=== Section Start ===
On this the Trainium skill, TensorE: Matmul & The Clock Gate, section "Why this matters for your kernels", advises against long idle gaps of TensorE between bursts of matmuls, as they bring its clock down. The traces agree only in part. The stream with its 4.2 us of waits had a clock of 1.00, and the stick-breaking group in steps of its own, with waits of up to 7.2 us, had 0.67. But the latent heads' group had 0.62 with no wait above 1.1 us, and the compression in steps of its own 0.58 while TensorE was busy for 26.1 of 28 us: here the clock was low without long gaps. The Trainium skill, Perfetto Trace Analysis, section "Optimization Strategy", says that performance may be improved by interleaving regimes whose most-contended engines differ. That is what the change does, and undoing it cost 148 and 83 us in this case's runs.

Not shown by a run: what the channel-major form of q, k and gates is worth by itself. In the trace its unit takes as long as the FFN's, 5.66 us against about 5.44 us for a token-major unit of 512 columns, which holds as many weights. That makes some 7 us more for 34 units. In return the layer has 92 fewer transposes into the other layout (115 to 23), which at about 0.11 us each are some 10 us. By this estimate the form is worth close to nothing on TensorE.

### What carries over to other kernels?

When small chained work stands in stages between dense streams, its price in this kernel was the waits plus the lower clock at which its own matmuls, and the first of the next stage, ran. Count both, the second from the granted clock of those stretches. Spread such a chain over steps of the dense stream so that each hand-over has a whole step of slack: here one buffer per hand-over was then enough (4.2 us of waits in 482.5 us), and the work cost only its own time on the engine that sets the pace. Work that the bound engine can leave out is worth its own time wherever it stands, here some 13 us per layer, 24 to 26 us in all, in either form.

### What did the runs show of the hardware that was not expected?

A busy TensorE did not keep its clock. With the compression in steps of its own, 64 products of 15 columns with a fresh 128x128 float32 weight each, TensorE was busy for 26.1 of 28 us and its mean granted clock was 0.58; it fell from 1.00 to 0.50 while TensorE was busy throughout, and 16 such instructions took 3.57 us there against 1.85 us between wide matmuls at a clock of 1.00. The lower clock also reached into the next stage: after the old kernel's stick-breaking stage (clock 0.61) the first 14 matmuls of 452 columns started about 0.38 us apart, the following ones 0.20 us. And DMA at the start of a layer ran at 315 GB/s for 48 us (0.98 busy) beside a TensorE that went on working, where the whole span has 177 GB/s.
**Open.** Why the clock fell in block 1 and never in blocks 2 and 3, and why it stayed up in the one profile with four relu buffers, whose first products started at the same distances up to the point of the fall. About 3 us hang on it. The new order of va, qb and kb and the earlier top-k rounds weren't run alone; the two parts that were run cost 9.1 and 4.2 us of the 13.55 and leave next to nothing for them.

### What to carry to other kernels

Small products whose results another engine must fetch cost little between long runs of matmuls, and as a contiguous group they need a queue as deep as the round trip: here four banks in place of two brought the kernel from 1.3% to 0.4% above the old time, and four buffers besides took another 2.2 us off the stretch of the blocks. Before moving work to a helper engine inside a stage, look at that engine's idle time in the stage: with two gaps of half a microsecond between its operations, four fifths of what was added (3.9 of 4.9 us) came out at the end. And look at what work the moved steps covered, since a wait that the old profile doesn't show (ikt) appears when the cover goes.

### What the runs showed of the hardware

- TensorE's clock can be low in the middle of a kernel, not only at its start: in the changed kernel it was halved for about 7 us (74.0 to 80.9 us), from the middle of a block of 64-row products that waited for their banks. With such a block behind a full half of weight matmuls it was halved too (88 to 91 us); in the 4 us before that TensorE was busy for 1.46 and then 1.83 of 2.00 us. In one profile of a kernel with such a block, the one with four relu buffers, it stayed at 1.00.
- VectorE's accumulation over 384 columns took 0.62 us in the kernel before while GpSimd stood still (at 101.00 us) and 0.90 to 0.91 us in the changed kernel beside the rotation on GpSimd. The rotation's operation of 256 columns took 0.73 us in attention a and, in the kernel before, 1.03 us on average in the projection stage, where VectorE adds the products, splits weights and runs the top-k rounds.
=== Section End ===
=== Section Start ===
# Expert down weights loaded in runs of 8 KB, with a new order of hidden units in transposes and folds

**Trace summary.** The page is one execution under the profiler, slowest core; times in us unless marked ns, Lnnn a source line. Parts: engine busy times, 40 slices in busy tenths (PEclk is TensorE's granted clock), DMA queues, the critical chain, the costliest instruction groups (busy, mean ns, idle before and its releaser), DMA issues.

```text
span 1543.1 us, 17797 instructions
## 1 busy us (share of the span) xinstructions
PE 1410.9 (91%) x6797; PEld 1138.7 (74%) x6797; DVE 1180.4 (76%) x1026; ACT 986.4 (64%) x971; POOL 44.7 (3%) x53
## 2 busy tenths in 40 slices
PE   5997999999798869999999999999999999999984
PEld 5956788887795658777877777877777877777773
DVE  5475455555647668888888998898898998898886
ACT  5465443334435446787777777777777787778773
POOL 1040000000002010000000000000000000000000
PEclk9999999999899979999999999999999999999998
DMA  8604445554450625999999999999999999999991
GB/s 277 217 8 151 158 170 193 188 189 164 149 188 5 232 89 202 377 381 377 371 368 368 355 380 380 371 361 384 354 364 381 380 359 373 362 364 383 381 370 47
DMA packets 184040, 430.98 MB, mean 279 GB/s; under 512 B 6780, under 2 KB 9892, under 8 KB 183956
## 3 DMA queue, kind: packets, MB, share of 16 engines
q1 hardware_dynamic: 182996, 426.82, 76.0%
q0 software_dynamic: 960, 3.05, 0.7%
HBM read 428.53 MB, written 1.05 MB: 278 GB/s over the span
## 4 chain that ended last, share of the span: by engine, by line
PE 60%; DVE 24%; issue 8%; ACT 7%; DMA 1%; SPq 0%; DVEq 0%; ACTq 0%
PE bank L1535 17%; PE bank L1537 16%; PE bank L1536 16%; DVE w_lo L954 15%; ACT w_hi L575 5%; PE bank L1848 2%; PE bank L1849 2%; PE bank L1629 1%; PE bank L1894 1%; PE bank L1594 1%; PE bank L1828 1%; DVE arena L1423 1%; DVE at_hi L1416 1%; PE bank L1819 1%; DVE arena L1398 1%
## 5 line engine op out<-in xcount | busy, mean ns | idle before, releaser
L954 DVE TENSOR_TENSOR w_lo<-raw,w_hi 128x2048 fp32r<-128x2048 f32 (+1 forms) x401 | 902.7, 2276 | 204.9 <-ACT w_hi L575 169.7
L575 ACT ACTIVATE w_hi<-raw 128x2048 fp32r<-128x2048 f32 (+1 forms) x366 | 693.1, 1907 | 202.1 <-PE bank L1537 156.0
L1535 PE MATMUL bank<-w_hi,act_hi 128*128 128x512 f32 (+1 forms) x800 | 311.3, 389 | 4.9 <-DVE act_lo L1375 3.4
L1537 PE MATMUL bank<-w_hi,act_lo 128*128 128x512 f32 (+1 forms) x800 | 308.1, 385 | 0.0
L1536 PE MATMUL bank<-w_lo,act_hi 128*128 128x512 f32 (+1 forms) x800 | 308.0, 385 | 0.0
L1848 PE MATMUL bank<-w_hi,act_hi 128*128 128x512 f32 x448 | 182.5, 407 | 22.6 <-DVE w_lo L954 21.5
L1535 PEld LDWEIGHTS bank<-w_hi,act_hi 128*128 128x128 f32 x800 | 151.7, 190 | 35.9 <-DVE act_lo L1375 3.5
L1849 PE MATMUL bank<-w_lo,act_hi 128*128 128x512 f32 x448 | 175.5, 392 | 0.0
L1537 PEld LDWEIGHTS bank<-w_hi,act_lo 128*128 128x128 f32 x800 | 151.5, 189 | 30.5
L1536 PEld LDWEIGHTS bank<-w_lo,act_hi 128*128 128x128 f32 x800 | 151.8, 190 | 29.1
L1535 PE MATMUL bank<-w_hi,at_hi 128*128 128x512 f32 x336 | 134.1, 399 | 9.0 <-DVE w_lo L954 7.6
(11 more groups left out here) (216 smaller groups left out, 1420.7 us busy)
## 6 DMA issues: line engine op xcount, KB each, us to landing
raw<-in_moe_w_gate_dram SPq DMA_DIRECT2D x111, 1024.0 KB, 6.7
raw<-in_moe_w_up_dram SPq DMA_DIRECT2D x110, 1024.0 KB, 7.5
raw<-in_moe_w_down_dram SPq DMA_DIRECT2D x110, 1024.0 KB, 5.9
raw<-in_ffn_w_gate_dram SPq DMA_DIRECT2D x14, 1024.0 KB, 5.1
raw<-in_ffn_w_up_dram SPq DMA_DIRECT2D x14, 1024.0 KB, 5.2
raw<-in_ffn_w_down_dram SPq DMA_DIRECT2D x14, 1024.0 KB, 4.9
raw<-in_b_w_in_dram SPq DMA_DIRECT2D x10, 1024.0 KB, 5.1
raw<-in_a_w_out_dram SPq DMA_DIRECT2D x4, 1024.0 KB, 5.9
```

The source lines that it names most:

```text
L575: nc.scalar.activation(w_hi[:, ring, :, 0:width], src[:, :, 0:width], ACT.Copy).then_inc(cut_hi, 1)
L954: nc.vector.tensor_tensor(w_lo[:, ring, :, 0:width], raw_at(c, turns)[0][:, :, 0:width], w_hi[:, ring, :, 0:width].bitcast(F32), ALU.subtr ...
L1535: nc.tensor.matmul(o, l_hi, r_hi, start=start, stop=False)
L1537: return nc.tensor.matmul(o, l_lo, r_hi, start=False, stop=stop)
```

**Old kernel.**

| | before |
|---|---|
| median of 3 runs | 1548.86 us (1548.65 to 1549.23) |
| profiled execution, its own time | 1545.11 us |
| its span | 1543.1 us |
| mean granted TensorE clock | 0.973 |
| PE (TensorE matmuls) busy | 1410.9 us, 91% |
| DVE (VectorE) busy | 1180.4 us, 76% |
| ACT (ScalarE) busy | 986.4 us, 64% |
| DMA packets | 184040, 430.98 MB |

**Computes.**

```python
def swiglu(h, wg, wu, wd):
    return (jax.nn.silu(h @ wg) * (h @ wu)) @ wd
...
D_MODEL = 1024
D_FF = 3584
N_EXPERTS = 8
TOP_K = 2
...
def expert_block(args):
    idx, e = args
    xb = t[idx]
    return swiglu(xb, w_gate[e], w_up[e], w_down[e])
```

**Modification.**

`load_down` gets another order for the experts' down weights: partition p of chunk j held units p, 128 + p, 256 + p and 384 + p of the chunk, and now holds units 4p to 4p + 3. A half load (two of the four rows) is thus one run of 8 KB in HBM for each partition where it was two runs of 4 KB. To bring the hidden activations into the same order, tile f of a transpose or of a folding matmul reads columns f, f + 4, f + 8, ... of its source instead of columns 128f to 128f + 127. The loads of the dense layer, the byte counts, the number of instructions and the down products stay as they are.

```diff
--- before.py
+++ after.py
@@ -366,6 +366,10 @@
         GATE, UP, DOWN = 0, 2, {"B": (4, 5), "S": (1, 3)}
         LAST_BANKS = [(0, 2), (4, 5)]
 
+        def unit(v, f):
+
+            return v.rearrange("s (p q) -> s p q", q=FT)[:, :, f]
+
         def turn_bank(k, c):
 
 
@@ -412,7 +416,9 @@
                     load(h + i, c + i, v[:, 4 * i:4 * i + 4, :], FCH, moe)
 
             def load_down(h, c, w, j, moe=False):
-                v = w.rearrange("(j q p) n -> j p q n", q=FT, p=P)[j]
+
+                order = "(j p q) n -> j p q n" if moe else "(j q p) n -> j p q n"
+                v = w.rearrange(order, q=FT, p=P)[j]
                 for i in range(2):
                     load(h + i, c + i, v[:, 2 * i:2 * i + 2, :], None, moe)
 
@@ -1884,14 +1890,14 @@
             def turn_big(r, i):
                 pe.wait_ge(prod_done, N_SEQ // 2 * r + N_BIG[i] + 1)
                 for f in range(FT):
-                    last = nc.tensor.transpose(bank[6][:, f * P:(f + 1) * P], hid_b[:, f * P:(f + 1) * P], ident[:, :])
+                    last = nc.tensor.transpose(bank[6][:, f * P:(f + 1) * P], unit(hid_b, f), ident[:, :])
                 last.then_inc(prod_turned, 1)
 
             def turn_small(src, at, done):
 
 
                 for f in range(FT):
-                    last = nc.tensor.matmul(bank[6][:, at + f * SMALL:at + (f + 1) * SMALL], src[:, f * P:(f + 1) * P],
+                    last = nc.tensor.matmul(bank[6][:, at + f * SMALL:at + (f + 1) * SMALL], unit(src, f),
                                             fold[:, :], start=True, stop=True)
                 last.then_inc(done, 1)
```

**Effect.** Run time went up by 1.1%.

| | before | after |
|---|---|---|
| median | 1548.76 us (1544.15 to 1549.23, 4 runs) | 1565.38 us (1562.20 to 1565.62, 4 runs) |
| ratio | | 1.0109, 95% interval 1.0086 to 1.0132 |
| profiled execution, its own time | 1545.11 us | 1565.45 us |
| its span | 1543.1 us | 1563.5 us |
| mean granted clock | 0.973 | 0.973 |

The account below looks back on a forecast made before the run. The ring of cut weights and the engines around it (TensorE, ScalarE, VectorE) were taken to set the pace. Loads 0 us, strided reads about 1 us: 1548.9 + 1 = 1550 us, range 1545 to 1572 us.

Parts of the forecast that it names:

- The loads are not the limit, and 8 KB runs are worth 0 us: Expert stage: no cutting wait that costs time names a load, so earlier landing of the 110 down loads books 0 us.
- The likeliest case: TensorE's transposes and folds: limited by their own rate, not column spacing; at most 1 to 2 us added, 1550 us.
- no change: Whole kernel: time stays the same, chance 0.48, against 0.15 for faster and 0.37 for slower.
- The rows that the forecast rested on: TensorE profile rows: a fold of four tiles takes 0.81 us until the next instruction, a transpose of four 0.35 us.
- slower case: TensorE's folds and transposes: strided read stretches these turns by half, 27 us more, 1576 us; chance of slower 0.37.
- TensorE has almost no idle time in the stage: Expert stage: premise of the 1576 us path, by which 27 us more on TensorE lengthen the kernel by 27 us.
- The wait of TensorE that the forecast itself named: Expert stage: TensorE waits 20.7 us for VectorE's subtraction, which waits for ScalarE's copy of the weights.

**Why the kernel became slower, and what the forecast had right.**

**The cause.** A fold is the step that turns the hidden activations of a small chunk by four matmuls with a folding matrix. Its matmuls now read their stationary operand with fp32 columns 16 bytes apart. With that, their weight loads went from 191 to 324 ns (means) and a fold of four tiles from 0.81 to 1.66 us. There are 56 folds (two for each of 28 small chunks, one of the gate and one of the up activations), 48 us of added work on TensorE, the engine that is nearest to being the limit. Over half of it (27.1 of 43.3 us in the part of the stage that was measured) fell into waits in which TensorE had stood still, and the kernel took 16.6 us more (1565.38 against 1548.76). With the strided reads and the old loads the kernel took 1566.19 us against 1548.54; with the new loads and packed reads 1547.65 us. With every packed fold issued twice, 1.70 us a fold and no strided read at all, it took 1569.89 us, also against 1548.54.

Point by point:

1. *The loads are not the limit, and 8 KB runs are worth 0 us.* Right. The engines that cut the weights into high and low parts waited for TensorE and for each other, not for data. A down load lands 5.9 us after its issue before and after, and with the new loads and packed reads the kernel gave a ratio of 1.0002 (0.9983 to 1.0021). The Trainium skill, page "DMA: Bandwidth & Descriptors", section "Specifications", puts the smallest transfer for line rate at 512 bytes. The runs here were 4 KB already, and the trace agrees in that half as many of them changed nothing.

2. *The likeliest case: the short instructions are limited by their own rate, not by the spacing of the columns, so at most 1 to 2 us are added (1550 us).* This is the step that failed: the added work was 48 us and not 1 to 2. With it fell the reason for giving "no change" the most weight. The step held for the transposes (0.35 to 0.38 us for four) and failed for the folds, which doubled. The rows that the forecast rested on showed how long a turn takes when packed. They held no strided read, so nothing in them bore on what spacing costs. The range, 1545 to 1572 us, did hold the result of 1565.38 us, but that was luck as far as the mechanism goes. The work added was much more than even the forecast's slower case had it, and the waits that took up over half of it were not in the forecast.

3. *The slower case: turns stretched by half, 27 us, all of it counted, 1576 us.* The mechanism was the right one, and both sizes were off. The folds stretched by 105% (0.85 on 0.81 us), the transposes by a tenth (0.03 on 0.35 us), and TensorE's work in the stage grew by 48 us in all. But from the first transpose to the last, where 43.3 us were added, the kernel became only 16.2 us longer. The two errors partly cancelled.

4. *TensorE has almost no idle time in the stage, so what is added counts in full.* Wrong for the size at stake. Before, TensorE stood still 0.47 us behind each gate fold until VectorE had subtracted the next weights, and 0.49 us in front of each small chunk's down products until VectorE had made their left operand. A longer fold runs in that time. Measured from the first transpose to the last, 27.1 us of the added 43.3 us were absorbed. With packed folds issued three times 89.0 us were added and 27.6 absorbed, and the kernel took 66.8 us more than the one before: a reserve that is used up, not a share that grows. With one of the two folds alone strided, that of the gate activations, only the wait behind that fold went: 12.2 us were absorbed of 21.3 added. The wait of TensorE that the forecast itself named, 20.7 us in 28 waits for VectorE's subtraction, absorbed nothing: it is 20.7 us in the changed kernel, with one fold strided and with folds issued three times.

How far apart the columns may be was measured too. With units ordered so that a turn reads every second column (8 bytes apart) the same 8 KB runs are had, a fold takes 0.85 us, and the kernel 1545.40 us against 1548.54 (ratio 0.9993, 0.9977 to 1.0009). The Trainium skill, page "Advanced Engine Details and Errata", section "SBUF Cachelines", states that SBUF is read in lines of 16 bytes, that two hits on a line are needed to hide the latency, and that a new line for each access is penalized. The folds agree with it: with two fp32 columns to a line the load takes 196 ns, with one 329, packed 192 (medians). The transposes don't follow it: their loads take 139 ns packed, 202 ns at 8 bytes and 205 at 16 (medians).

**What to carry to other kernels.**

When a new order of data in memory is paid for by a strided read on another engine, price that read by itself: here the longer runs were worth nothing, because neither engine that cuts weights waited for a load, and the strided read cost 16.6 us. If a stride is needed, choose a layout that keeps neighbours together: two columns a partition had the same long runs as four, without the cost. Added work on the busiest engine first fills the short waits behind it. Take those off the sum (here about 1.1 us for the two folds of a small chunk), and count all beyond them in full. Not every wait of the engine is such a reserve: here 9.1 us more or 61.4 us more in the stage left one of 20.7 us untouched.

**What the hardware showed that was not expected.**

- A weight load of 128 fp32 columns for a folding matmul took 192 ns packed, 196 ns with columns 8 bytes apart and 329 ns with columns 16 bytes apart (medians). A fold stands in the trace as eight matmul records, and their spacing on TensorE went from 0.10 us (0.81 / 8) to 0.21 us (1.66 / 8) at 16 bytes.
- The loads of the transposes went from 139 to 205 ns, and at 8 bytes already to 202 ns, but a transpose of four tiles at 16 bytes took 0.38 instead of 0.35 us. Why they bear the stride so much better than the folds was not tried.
=== Section End ===
In the material above, find each line containing the word "False" and copy it.

## COMPLETED EXERCISE
L1535: nc.tensor.matmul(o, l_hi, r_hi, start=start, stop=False)
L1537: return nc.tensor.matmul(o, l_lo, r_hi, start=False, stop=stop)
             def load_down(h, c, w, j, moe=False):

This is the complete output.